- **Exercise objective**: Every line of the data must be set down exactly as shown.

- **Provided material**:

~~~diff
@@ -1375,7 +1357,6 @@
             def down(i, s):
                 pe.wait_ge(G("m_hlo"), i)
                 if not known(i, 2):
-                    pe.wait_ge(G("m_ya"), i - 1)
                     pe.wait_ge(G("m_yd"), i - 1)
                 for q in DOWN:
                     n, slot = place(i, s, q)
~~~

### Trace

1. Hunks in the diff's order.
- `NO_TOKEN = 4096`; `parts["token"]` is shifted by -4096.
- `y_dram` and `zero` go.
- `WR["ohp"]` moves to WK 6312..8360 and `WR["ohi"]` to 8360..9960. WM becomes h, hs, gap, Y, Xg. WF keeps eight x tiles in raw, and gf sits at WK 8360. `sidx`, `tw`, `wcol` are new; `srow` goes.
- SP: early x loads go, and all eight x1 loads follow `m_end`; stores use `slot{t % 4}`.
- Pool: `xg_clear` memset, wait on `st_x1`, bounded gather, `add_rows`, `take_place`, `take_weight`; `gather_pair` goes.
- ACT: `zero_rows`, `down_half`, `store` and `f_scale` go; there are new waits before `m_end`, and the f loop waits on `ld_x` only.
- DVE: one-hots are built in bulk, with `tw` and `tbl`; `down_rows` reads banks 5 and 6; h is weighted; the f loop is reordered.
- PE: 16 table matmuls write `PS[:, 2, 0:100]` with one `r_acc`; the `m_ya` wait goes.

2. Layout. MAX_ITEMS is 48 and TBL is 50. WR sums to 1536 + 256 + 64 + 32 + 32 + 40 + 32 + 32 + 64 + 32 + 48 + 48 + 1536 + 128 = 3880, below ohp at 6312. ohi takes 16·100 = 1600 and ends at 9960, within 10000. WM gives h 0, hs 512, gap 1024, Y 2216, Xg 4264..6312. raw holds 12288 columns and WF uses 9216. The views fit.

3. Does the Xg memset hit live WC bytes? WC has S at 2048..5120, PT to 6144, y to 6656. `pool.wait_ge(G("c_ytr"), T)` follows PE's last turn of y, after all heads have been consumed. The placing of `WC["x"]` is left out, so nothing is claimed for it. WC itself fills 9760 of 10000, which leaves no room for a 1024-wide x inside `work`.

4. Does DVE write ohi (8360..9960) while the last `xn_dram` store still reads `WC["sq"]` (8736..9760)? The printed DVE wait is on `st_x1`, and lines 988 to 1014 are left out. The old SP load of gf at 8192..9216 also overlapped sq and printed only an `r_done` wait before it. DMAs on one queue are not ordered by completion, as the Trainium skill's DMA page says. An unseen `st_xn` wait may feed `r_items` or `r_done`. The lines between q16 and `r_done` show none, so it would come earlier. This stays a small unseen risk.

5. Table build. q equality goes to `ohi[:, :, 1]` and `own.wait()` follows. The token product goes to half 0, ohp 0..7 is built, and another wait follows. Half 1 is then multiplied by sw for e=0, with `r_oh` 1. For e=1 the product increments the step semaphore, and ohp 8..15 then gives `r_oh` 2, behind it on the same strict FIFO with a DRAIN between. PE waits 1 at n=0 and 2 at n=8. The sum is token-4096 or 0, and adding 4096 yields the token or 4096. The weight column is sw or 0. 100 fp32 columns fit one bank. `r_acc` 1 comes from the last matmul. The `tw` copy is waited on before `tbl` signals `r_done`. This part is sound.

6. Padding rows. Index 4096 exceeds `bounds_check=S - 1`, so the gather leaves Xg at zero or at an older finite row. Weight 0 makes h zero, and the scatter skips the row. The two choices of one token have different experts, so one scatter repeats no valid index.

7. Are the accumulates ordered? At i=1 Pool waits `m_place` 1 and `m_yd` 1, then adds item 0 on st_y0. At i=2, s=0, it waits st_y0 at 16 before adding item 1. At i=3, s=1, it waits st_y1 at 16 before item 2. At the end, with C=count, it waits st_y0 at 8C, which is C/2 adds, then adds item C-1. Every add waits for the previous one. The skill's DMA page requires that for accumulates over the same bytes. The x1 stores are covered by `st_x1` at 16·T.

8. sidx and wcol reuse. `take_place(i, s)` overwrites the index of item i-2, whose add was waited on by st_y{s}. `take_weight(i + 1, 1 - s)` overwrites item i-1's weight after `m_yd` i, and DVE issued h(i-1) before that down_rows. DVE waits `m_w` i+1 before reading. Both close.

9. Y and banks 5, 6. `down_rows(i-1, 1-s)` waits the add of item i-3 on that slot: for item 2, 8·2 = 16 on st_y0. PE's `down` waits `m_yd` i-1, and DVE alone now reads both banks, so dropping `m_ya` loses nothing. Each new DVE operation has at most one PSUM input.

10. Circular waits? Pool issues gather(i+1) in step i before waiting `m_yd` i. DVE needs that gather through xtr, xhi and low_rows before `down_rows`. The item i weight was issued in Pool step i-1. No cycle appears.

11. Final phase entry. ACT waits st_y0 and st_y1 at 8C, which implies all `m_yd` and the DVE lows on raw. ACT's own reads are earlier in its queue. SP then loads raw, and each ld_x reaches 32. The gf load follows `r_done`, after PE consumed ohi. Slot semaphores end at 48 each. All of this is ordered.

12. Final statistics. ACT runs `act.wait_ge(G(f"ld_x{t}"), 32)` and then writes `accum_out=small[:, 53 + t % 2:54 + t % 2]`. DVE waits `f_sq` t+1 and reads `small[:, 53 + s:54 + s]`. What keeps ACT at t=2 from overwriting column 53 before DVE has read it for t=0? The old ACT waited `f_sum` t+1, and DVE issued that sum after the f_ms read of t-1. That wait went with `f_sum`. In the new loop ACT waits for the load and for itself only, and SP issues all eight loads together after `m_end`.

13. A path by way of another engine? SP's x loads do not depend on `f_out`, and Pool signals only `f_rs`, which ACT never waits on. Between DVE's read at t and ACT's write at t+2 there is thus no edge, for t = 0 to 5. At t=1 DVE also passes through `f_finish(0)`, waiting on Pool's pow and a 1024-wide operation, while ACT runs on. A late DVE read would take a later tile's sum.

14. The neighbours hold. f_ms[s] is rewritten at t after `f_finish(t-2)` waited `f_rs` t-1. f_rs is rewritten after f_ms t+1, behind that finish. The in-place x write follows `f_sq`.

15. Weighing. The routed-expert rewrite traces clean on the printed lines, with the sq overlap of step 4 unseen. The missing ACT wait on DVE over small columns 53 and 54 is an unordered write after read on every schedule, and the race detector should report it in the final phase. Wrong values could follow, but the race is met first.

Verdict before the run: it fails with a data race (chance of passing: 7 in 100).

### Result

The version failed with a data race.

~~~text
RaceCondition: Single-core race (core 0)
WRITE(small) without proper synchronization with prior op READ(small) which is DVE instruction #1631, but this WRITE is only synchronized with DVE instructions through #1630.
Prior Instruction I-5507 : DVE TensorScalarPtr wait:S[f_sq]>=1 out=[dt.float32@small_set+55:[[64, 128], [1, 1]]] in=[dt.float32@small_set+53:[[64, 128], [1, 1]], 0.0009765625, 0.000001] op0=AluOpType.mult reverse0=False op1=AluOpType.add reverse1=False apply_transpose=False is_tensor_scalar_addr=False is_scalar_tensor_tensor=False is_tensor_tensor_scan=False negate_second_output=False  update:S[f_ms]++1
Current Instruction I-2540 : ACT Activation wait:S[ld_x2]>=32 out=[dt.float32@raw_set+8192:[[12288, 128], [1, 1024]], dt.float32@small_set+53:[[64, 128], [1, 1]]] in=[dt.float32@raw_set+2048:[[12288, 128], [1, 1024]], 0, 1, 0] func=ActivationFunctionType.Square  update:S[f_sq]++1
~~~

- **Result**:
~~~diff
@@ -1375,7 +1357,6 @@
             def down(i, s):
                 pe.wait_ge(G("m_hlo"), i)
                 if not known(i, 2):
-                    pe.wait_ge(G("m_ya"), i - 1)
                     pe.wait_ge(G("m_yd"), i - 1)
                 for q in DOWN:
                     n, slot = place(i, s, q)
~~~

### Trace

1. Hunks in the diff's order.
- `NO_TOKEN = 4096`; `parts["token"]` is shifted by -4096.
- `y_dram` and `zero` go.
- `WR["ohp"]` moves to WK 6312..8360 and `WR["ohi"]` to 8360..9960. WM becomes h, hs, gap, Y, Xg. WF keeps eight x tiles in raw, and gf sits at WK 8360. `sidx`, `tw`, `wcol` are new; `srow` goes.
- SP: early x loads go, and all eight x1 loads follow `m_end`; stores use `slot{t % 4}`.
- Pool: `xg_clear` memset, wait on `st_x1`, bounded gather, `add_rows`, `take_place`, `take_weight`; `gather_pair` goes.
- ACT: `zero_rows`, `down_half`, `store` and `f_scale` go; there are new waits before `m_end`, and the f loop waits on `ld_x` only.
- DVE: one-hots are built in bulk, with `tw` and `tbl`; `down_rows` reads banks 5 and 6; h is weighted; the f loop is reordered.
- PE: 16 table matmuls write `PS[:, 2, 0:100]` with one `r_acc`; the `m_ya` wait goes.

2. Layout. MAX_ITEMS is 48 and TBL is 50. WR sums to 1536 + 256 + 64 + 32 + 32 + 40 + 32 + 32 + 64 + 32 + 48 + 48 + 1536 + 128 = 3880, below ohp at 6312. ohi takes 16·100 = 1600 and ends at 9960, within 10000. WM gives h 0, hs 512, gap 1024, Y 2216, Xg 4264..6312. raw holds 12288 columns and WF uses 9216. The views fit.

3. Does the Xg memset hit live WC bytes? WC has S at 2048..5120, PT to 6144, y to 6656. `pool.wait_ge(G("c_ytr"), T)` follows PE's last turn of y, after all heads have been consumed. The placing of `WC["x"]` is left out, so nothing is claimed for it. WC itself fills 9760 of 10000, which leaves no room for a 1024-wide x inside `work`.

4. Does DVE write ohi (8360..9960) while the last `xn_dram` store still reads `WC["sq"]` (8736..9760)? The printed DVE wait is on `st_x1`, and lines 988 to 1014 are left out. The old SP load of gf at 8192..9216 also overlapped sq and printed only an `r_done` wait before it. DMAs on one queue are not ordered by completion, as the Trainium skill's DMA page says. An unseen `st_xn` wait may feed `r_items` or `r_done`. The lines between q16 and `r_done` show none, so it would come earlier. This stays a small unseen risk.

5. Table build. q equality goes to `ohi[:, :, 1]` and `own.wait()` follows. The token product goes to half 0, ohp 0..7 is built, and another wait follows. Half 1 is then multiplied by sw for e=0, with `r_oh` 1. For e=1 the product increments the step semaphore, and ohp 8..15 then gives `r_oh` 2, behind it on the same strict FIFO with a DRAIN between. PE waits 1 at n=0 and 2 at n=8. The sum is token-4096 or 0, and adding 4096 yields the token or 4096. The weight column is sw or 0. 100 fp32 columns fit one bank. `r_acc` 1 comes from the last matmul. The `tw` copy is waited on before `tbl` signals `r_done`. This part is sound.

6. Padding rows. Index 4096 exceeds `bounds_check=S - 1`, so the gather leaves Xg at zero or at an older finite row. Weight 0 makes h zero, and the scatter skips the row. The two choices of one token have different experts, so one scatter repeats no valid index.

7. Are the accumulates ordered? At i=1 Pool waits `m_place` 1 and `m_yd` 1, then adds item 0 on st_y0. At i=2, s=0, it waits st_y0 at 16 before adding item 1. At i=3, s=1, it waits st_y1 at 16 before item 2. At the end, with C=count, it waits st_y0 at 8C, which is C/2 adds, then adds item C-1. Every add waits for the previous one. The skill's DMA page requires that for accumulates over the same bytes. The x1 stores are covered by `st_x1` at 16·T.

8. sidx and wcol reuse. `take_place(i, s)` overwrites the index of item i-2, whose add was waited on by st_y{s}. `take_weight(i + 1, 1 - s)` overwrites item i-1's weight after `m_yd` i, and DVE issued h(i-1) before that down_rows. DVE waits `m_w` i+1 before reading. Both close.

9. Y and banks 5, 6. `down_rows(i-1, 1-s)` waits the add of item i-3 on that slot: for item 2, 8·2 = 16 on st_y0. PE's `down` waits `m_yd` i-1, and DVE alone now reads both banks, so dropping `m_ya` loses nothing. Each new DVE operation has at most one PSUM input.

10. Circular waits? Pool issues gather(i+1) in step i before waiting `m_yd` i. DVE needs that gather through xtr, xhi and low_rows before `down_rows`. The item i weight was issued in Pool step i-1. No cycle appears.

11. Final phase entry. ACT waits st_y0 and st_y1 at 8C, which implies all `m_yd` and the DVE lows on raw. ACT's own reads are earlier in its queue. SP then loads raw, and each ld_x reaches 32. The gf load follows `r_done`, after PE consumed ohi. Slot semaphores end at 48 each. All of this is ordered.

12. Final statistics. ACT runs `act.wait_ge(G(f"ld_x{t}"), 32)` and then writes `accum_out=small[:, 53 + t % 2:54 + t % 2]`. DVE waits `f_sq` t+1 and reads `small[:, 53 + s:54 + s]`. What keeps ACT at t=2 from overwriting column 53 before DVE has read it for t=0? The old ACT waited `f_sum` t+1, and DVE issued that sum after the f_ms read of t-1. That wait went with `f_sum`. In the new loop ACT waits for the load and for itself only, and SP issues all eight loads together after `m_end`.

13. A path by way of another engine? SP's x loads do not depend on `f_out`, and Pool signals only `f_rs`, which ACT never waits on. Between DVE's read at t and ACT's write at t+2 there is thus no edge, for t = 0 to 5. At t=1 DVE also passes through `f_finish(0)`, waiting on Pool's pow and a 1024-wide operation, while ACT runs on. A late DVE read would take a later tile's sum.

14. The neighbours hold. f_ms[s] is rewritten at t after `f_finish(t-2)` waited `f_rs` t-1. f_rs is rewritten after f_ms t+1, behind that finish. The in-place x write follows `f_sq`.

15. Weighing. The routed-expert rewrite traces clean on the printed lines, with the sq overlap of step 4 unseen. The missing ACT wait on DVE over small columns 53 and 54 is an unordered write after read on every schedule, and the race detector should report it in the final phase. Wrong values could follow, but the race is met first.

Verdict before the run: it fails with a data race (chance of passing: 7 in 100).

### Result

The version failed with a data race.

~~~text
RaceCondition: Single-core race (core 0)
WRITE(small) without proper synchronization with prior op READ(small) which is DVE instruction #1631, but this WRITE is only synchronized with DVE instructions through #1630.
Prior Instruction I-5507 : DVE TensorScalarPtr wait:S[f_sq]>=1 out=[dt.float32@small_set+55:[[64, 128], [1, 1]]] in=[dt.float32@small_set+53:[[64, 128], [1, 1]], 0.0009765625, 0.000001] op0=AluOpType.mult reverse0=False op1=AluOpType.add reverse1=False apply_transpose=False is_tensor_scalar_addr=False is_scalar_tensor_tensor=False is_tensor_tensor_scan=False negate_second_output=False  update:S[f_ms]++1
Current Instruction I-2540 : ACT Activation wait:S[ld_x2]>=32 out=[dt.float32@raw_set+8192:[[12288, 128], [1, 1024]], dt.float32@small_set+53:[[64, 128], [1, 1]]] in=[dt.float32@raw_set+2048:[[12288, 128], [1, 1024]], 0, 1, 0] func=ActivationFunctionType.Square  update:S[f_sq]++1
~~~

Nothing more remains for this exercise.